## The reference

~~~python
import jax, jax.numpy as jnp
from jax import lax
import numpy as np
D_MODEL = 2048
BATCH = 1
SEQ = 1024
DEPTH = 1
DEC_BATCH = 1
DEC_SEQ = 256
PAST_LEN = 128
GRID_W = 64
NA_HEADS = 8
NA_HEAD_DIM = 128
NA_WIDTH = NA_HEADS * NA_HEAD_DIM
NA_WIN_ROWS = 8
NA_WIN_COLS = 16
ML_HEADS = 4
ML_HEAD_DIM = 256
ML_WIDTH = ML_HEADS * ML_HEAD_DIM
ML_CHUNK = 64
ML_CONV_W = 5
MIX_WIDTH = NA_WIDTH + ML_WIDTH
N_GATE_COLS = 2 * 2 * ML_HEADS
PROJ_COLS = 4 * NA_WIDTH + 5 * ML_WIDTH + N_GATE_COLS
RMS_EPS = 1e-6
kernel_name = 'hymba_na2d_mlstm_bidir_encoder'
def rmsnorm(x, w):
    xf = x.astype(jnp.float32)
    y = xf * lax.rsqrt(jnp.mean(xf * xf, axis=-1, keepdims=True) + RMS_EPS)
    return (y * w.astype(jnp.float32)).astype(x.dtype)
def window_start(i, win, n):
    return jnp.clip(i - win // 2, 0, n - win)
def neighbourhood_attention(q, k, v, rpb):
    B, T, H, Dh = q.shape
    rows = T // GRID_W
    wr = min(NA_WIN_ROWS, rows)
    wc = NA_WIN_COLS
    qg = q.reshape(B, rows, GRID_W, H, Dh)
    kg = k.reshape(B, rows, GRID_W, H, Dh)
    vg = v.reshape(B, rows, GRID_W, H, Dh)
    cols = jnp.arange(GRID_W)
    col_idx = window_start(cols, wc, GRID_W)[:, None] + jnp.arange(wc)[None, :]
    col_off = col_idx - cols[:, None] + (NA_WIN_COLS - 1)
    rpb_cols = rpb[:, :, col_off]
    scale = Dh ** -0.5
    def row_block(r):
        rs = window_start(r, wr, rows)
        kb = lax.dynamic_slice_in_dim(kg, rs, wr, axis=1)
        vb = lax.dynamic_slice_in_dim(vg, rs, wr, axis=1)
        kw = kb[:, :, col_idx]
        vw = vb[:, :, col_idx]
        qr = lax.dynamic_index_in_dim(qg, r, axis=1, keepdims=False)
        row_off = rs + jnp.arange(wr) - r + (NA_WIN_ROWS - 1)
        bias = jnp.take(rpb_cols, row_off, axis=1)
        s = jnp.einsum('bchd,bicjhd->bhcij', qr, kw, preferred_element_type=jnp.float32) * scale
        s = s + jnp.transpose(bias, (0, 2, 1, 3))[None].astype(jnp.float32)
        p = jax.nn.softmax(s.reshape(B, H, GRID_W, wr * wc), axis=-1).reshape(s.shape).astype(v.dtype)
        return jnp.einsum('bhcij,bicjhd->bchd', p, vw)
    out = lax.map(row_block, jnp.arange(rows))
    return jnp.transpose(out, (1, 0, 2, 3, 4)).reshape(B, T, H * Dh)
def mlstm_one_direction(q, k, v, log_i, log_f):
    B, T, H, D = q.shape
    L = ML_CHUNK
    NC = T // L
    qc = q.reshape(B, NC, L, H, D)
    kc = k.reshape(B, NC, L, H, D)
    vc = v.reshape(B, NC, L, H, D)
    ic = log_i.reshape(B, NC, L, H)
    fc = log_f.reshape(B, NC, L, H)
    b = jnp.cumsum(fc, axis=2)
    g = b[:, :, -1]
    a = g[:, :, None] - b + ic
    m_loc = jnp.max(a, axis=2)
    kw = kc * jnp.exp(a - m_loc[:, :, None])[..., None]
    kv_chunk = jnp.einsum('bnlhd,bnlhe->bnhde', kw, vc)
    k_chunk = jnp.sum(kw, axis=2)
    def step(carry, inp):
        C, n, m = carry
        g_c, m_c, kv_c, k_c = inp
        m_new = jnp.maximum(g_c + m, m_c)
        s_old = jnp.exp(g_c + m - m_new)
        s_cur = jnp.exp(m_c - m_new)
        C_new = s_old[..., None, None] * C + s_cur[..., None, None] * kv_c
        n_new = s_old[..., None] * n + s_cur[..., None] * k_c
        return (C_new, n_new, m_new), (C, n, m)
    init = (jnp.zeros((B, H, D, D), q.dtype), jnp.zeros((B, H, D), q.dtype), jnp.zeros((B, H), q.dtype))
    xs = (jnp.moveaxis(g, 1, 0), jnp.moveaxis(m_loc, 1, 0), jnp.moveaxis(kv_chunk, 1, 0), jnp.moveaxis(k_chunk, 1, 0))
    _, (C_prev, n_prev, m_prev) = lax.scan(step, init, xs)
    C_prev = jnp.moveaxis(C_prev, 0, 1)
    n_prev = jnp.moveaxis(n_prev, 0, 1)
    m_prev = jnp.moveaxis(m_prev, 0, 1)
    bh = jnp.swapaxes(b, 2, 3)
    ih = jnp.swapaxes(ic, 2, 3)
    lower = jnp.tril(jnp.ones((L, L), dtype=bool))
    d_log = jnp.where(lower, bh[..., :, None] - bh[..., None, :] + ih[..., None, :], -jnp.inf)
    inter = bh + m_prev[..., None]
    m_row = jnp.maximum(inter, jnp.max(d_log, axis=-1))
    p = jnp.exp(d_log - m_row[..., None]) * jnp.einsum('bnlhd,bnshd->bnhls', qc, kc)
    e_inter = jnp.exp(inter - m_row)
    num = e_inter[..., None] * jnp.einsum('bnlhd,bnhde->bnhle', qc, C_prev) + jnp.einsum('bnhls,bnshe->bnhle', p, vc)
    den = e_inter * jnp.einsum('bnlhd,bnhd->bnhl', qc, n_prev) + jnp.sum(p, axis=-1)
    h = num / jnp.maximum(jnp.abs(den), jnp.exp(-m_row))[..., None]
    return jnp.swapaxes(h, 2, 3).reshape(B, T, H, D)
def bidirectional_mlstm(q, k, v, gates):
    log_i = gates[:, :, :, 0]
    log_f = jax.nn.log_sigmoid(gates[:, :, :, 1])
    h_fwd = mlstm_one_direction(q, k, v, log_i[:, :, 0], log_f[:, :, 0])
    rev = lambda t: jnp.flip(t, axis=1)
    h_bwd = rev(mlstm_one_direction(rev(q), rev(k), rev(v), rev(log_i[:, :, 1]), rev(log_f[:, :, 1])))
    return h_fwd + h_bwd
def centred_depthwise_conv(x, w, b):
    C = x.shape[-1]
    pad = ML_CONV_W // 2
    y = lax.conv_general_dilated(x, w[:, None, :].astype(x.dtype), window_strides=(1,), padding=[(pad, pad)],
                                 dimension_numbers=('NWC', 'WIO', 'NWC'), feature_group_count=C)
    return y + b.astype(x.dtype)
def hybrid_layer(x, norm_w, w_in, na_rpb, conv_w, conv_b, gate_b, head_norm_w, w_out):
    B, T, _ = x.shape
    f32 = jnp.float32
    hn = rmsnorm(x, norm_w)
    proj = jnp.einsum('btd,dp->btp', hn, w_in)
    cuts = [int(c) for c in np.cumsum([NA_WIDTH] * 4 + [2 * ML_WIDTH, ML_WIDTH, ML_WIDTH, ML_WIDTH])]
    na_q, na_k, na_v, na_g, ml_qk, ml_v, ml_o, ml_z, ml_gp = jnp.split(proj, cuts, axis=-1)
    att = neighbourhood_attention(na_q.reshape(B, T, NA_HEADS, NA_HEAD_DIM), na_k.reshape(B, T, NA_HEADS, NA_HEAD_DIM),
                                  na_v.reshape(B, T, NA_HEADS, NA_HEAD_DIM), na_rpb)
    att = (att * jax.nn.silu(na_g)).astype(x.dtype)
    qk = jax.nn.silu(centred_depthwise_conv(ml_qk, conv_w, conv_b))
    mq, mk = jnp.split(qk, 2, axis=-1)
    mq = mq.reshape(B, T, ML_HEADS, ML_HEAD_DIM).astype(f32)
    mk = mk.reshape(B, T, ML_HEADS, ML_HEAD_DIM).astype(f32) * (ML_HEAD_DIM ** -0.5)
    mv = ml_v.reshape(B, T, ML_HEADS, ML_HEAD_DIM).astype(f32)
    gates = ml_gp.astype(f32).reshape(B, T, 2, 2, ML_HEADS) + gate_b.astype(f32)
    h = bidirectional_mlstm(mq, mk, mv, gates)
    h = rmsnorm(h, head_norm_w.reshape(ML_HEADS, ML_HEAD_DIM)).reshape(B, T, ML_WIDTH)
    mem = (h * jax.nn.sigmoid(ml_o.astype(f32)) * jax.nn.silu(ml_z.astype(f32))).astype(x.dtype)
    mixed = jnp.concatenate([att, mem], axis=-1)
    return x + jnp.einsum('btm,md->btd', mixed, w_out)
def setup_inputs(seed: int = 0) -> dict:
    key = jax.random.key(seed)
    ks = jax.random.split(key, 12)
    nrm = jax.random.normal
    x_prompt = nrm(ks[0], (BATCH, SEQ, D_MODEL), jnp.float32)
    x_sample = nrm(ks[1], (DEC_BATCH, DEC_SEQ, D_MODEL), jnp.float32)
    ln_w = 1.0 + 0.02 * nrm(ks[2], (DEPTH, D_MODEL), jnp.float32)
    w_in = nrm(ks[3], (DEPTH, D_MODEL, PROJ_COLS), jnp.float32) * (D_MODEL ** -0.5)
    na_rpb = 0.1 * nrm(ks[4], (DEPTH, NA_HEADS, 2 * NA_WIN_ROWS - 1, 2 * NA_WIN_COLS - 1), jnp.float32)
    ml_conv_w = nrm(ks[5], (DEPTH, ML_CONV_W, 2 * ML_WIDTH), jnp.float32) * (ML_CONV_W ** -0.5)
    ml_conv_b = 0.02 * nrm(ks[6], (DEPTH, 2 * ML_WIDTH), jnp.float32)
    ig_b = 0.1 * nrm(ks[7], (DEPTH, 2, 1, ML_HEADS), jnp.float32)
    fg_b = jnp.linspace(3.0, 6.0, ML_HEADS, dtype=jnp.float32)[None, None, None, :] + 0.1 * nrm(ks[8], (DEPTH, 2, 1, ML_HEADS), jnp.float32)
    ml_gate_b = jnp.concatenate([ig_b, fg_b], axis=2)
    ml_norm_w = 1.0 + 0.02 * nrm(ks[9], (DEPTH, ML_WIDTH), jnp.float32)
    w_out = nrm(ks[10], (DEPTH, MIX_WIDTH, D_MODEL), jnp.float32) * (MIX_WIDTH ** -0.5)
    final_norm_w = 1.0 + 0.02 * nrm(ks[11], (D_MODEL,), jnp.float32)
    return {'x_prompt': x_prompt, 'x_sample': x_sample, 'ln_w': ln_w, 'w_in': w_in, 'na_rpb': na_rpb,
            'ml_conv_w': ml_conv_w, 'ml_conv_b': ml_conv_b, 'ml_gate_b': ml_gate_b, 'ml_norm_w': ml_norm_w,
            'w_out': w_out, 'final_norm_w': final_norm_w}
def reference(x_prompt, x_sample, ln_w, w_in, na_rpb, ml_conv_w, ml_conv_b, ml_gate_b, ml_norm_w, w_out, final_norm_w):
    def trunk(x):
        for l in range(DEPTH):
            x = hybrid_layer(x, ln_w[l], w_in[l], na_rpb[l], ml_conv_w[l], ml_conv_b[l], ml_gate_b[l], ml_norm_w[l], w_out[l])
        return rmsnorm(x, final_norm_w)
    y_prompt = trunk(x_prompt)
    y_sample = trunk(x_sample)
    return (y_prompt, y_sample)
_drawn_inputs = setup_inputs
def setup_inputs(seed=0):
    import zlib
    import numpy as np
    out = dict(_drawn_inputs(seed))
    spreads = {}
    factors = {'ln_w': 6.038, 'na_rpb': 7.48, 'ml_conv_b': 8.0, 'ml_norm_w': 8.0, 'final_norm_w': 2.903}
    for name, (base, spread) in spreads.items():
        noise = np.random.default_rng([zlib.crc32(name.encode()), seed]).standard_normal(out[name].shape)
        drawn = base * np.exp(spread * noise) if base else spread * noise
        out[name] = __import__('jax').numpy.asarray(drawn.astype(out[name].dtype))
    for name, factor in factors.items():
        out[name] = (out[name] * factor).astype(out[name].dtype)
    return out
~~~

::::

Activity = From the records above, transcribe without alteration every line from the one with "GRID_W = 64" to the one with "kernel_name = 'hymba_na2d_mlstm_bidir_encoder'", inclusive.

Exercise output =
GRID_W = 64
NA_HEADS = 8
NA_HEAD_DIM = 128
NA_WIDTH = NA_HEADS * NA_HEAD_DIM
NA_WIN_ROWS = 8
NA_WIN_COLS = 16
ML_HEADS = 4
ML_HEAD_DIM = 256
ML_WIDTH = ML_HEADS * ML_HEAD_DIM
ML_CHUNK = 64
ML_CONV_W = 5
MIX_WIDTH = NA_WIDTH + ML_WIDTH
N_GATE_COLS = 2 * 2 * ML_HEADS
PROJ_COLS = 4 * NA_WIDTH + 5 * ML_WIDTH + N_GATE_COLS
RMS_EPS = 1e-6
kernel_name = 'hymba_na2d_mlstm_bidir_encoder'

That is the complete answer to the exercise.